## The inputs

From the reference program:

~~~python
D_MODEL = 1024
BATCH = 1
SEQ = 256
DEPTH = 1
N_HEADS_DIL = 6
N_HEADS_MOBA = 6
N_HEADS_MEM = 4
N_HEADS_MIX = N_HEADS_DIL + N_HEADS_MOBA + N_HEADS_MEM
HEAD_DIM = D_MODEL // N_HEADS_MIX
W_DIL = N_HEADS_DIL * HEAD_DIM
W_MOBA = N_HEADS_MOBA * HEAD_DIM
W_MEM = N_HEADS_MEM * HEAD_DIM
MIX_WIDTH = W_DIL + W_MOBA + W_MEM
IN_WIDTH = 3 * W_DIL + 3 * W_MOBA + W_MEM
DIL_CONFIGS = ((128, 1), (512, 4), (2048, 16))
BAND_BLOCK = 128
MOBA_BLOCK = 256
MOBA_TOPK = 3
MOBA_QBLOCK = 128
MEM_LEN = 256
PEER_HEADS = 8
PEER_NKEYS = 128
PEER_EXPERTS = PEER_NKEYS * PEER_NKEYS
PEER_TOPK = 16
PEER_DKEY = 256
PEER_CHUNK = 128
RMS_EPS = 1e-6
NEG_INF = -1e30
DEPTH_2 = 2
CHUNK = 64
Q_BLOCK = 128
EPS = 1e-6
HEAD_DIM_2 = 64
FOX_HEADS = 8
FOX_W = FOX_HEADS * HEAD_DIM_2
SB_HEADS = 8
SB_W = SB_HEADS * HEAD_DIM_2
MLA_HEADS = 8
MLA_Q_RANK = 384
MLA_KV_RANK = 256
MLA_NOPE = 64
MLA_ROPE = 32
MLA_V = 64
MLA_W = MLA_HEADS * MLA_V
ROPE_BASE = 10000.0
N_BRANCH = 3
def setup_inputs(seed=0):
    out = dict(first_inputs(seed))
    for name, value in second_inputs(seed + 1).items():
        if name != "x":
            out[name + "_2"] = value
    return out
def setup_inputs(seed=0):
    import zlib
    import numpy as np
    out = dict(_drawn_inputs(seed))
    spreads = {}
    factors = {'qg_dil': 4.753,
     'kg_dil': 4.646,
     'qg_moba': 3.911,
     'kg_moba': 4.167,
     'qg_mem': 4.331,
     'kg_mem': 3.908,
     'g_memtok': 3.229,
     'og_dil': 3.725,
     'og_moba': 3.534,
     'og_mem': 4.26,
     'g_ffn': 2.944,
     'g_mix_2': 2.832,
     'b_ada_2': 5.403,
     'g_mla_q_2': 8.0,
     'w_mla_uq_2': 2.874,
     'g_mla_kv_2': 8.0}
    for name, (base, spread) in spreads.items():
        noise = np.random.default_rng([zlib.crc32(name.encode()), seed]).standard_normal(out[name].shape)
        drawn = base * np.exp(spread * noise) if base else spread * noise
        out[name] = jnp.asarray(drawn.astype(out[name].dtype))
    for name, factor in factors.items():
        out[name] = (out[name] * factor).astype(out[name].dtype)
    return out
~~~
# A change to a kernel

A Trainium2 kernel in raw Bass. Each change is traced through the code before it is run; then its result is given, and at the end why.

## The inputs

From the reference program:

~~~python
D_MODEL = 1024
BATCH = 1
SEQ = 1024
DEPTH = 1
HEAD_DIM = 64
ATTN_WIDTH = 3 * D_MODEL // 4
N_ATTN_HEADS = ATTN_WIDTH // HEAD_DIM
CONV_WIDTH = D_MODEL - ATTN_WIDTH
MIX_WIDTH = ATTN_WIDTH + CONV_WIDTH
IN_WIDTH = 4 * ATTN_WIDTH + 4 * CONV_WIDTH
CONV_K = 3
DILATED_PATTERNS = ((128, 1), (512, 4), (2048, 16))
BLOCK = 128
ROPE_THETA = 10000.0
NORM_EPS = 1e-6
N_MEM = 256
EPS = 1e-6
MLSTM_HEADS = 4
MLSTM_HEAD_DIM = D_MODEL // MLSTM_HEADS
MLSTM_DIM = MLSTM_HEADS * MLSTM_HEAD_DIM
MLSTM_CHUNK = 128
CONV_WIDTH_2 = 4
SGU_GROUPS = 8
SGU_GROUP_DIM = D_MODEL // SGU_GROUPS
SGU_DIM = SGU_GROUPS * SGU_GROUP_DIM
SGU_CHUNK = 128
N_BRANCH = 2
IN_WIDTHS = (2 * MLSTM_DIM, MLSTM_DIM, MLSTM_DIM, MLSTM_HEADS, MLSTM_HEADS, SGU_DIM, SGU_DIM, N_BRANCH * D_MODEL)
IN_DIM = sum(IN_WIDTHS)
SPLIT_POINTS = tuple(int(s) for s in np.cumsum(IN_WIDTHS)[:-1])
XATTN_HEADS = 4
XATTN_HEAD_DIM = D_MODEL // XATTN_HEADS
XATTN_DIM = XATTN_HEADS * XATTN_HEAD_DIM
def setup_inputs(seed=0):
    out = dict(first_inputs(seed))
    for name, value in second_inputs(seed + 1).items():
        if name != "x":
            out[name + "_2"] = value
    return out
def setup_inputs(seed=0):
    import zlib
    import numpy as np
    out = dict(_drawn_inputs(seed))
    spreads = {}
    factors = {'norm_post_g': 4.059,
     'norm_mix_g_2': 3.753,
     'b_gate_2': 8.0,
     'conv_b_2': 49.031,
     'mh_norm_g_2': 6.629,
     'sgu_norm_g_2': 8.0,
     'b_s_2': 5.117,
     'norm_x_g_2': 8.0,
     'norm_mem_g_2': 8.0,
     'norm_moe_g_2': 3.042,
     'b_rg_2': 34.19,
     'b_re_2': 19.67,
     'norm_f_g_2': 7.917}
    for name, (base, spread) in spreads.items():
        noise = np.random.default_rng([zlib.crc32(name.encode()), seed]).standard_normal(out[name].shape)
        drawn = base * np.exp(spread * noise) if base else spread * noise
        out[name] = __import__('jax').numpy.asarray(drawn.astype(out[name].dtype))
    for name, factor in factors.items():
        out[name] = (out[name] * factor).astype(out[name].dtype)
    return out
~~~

→ **Problem**:
Write out the data again, exactly and in full.

→ **Output of the exercise**:
## The inputs

From the reference program:

~~~python
D_MODEL = 1024
BATCH = 1
SEQ = 256
DEPTH = 1
N_HEADS_DIL = 6
N_HEADS_MOBA = 6
N_HEADS_MEM = 4
N_HEADS_MIX = N_HEADS_DIL + N_HEADS_MOBA + N_HEADS_MEM
HEAD_DIM = D_MODEL // N_HEADS_MIX
W_DIL = N_HEADS_DIL * HEAD_DIM
W_MOBA = N_HEADS_MOBA * HEAD_DIM
W_MEM = N_HEADS_MEM * HEAD_DIM
MIX_WIDTH = W_DIL + W_MOBA + W_MEM
IN_WIDTH = 3 * W_DIL + 3 * W_MOBA + W_MEM
DIL_CONFIGS = ((128, 1), (512, 4), (2048, 16))
BAND_BLOCK = 128
MOBA_BLOCK = 256
MOBA_TOPK = 3
MOBA_QBLOCK = 128
MEM_LEN = 256
PEER_HEADS = 8
PEER_NKEYS = 128
PEER_EXPERTS = PEER_NKEYS * PEER_NKEYS
PEER_TOPK = 16
PEER_DKEY = 256
PEER_CHUNK = 128
RMS_EPS = 1e-6
NEG_INF = -1e30
DEPTH_2 = 2
CHUNK = 64
Q_BLOCK = 128
EPS = 1e-6
HEAD_DIM_2 = 64
FOX_HEADS = 8
FOX_W = FOX_HEADS * HEAD_DIM_2
SB_HEADS = 8
SB_W = SB_HEADS * HEAD_DIM_2
MLA_HEADS = 8
MLA_Q_RANK = 384
MLA_KV_RANK = 256
MLA_NOPE = 64
MLA_ROPE = 32
MLA_V = 64
MLA_W = MLA_HEADS * MLA_V
ROPE_BASE = 10000.0
N_BRANCH = 3
def setup_inputs(seed=0):
    out = dict(first_inputs(seed))
    for name, value in second_inputs(seed + 1).items():
        if name != "x":
            out[name + "_2"] = value
    return out
def setup_inputs(seed=0):
    import zlib
    import numpy as np
    out = dict(_drawn_inputs(seed))
    spreads = {}
    factors = {'qg_dil': 4.753,
     'kg_dil': 4.646,
     'qg_moba': 3.911,
     'kg_moba': 4.167,
     'qg_mem': 4.331,
     'kg_mem': 3.908,
     'g_memtok': 3.229,
     'og_dil': 3.725,
     'og_moba': 3.534,
     'og_mem': 4.26,
     'g_ffn': 2.944,
     'g_mix_2': 2.832,
     'b_ada_2': 5.403,
     'g_mla_q_2': 8.0,
     'w_mla_uq_2': 2.874,
     'g_mla_kv_2': 8.0}
    for name, (base, spread) in spreads.items():
        noise = np.random.default_rng([zlib.crc32(name.encode()), seed]).standard_normal(out[name].shape)
        drawn = base * np.exp(spread * noise) if base else spread * noise
        out[name] = jnp.asarray(drawn.astype(out[name].dtype))
    for name, factor in factors.items():
        out[name] = (out[name] * factor).astype(out[name].dtype)
    return out
~~~
# A change to a kernel

A Trainium2 kernel in raw Bass. Each change is traced through the code before it is run; then its result is given, and at the end why.

## The inputs

From the reference program:

~~~python
D_MODEL = 1024
BATCH = 1
SEQ = 1024
DEPTH = 1
HEAD_DIM = 64
ATTN_WIDTH = 3 * D_MODEL // 4
N_ATTN_HEADS = ATTN_WIDTH // HEAD_DIM
CONV_WIDTH = D_MODEL - ATTN_WIDTH
MIX_WIDTH = ATTN_WIDTH + CONV_WIDTH
IN_WIDTH = 4 * ATTN_WIDTH + 4 * CONV_WIDTH
CONV_K = 3
DILATED_PATTERNS = ((128, 1), (512, 4), (2048, 16))
BLOCK = 128
ROPE_THETA = 10000.0
NORM_EPS = 1e-6
N_MEM = 256
EPS = 1e-6
MLSTM_HEADS = 4
MLSTM_HEAD_DIM = D_MODEL // MLSTM_HEADS
MLSTM_DIM = MLSTM_HEADS * MLSTM_HEAD_DIM
MLSTM_CHUNK = 128
CONV_WIDTH_2 = 4
SGU_GROUPS = 8
SGU_GROUP_DIM = D_MODEL // SGU_GROUPS
SGU_DIM = SGU_GROUPS * SGU_GROUP_DIM
SGU_CHUNK = 128
N_BRANCH = 2
IN_WIDTHS = (2 * MLSTM_DIM, MLSTM_DIM, MLSTM_DIM, MLSTM_HEADS, MLSTM_HEADS, SGU_DIM, SGU_DIM, N_BRANCH * D_MODEL)
IN_DIM = sum(IN_WIDTHS)
SPLIT_POINTS = tuple(int(s) for s in np.cumsum(IN_WIDTHS)[:-1])
XATTN_HEADS = 4
XATTN_HEAD_DIM = D_MODEL // XATTN_HEADS
XATTN_DIM = XATTN_HEADS * XATTN_HEAD_DIM
def setup_inputs(seed=0):
    out = dict(first_inputs(seed))
    for name, value in second_inputs(seed + 1).items():
        if name != "x":
            out[name + "_2"] = value
    return out
def setup_inputs(seed=0):
    import zlib
    import numpy as np
    out = dict(_drawn_inputs(seed))
    spreads = {}
    factors = {'norm_post_g': 4.059,
     'norm_mix_g_2': 3.753,
     'b_gate_2': 8.0,
     'conv_b_2': 49.031,
     'mh_norm_g_2': 6.629,
     'sgu_norm_g_2': 8.0,
     'b_s_2': 5.117,
     'norm_x_g_2': 8.0,
     'norm_mem_g_2': 8.0,
     'norm_moe_g_2': 3.042,
     'b_rg_2': 34.19,
     'b_re_2': 19.67,
     'norm_f_g_2': 7.917}
    for name, (base, spread) in spreads.items():
        noise = np.random.default_rng([zlib.crc32(name.encode()), seed]).standard_normal(out[name].shape)
        drawn = base * np.exp(spread * noise) if base else spread * noise
        out[name] = __import__('jax').numpy.asarray(drawn.astype(out[name].dtype))
    for name, factor in factors.items():
        out[name] = (out[name] * factor).astype(out[name].dtype)
    return out
~~~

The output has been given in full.